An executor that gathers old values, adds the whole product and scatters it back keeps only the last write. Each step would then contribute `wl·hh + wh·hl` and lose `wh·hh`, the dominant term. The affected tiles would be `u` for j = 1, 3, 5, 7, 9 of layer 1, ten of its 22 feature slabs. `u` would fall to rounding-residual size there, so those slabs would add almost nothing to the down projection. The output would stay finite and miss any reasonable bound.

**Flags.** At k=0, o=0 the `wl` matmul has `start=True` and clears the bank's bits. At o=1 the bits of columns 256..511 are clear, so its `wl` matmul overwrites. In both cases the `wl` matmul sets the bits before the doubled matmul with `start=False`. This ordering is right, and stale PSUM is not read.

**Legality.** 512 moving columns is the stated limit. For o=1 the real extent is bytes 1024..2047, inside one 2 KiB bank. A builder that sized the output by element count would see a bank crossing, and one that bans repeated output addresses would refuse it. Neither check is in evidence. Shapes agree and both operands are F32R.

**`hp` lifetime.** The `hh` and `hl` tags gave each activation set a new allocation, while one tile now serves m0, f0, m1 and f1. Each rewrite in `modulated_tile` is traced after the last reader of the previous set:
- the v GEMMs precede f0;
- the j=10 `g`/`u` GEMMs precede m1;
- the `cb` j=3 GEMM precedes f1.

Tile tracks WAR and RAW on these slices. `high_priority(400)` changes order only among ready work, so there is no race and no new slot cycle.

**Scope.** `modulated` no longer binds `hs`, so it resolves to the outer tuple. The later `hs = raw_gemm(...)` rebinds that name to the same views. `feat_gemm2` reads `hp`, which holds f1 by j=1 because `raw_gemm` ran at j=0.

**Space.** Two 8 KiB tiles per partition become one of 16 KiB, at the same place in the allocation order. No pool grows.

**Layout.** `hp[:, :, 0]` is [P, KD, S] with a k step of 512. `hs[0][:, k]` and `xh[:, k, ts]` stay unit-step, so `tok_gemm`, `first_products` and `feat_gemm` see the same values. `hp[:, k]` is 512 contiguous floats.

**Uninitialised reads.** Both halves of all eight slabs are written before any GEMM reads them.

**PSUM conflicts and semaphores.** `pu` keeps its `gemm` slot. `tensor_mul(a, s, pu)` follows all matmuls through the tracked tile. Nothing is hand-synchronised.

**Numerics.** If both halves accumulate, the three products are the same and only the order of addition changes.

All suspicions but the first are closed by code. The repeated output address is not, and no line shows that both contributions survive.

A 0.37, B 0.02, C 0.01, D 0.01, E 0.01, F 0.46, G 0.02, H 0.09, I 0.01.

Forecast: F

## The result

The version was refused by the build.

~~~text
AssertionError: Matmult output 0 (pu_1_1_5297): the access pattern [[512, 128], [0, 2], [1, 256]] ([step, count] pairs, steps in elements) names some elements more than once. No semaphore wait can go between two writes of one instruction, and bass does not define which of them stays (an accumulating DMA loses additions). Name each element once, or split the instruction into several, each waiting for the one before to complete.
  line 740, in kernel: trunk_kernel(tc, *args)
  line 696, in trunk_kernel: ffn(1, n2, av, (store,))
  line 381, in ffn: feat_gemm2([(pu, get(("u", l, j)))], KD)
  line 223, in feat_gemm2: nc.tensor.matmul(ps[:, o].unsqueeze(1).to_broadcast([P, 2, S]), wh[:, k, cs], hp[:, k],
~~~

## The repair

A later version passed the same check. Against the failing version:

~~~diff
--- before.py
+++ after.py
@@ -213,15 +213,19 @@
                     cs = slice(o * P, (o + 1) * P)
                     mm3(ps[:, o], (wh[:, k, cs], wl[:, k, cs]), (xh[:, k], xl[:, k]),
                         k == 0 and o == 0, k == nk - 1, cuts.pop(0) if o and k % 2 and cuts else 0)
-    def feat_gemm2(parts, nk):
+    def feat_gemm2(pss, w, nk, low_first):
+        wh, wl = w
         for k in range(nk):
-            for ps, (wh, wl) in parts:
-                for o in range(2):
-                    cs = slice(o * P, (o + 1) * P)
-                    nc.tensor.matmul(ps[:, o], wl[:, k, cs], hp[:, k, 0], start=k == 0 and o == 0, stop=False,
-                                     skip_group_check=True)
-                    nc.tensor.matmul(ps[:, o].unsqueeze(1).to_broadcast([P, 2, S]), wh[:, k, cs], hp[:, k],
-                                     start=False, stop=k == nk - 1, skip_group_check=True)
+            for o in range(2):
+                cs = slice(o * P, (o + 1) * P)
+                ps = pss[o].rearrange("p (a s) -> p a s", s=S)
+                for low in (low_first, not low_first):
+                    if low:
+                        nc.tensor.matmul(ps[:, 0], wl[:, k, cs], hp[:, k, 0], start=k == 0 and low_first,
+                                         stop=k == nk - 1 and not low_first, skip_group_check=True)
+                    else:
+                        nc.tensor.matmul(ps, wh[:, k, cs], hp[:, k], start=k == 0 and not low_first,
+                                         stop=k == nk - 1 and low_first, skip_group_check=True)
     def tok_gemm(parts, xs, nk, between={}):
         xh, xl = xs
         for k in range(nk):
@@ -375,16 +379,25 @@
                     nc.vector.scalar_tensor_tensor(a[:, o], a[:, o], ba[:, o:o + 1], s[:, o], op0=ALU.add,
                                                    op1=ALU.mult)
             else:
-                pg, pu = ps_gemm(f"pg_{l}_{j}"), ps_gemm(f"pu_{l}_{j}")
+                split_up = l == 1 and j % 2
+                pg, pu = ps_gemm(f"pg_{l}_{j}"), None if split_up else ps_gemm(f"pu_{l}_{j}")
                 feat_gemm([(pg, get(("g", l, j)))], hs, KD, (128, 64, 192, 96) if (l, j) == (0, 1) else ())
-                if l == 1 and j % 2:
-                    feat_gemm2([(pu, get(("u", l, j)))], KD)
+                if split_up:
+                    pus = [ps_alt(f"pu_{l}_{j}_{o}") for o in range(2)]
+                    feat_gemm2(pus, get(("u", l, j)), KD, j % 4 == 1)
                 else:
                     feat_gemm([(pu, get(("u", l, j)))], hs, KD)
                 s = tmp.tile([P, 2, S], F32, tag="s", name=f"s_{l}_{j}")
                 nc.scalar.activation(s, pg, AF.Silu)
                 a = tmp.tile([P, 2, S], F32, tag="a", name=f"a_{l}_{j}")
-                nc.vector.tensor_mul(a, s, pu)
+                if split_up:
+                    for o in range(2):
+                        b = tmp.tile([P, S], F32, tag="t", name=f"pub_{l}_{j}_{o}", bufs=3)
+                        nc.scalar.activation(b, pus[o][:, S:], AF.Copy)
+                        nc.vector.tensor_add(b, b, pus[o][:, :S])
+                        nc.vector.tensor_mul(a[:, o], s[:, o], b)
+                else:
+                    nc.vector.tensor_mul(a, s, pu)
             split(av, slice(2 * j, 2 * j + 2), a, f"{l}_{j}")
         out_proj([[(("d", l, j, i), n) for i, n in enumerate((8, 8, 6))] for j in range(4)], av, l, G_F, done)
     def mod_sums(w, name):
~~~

AIM OF THE TASK —
From the records above, copy each line where the word "parts" can be found.

ANSWER TO THIS PROBLEM —
-    def feat_gemm2(parts, nk):
-            for ps, (wh, wl) in parts:
     def tok_gemm(parts, xs, nk, between={}):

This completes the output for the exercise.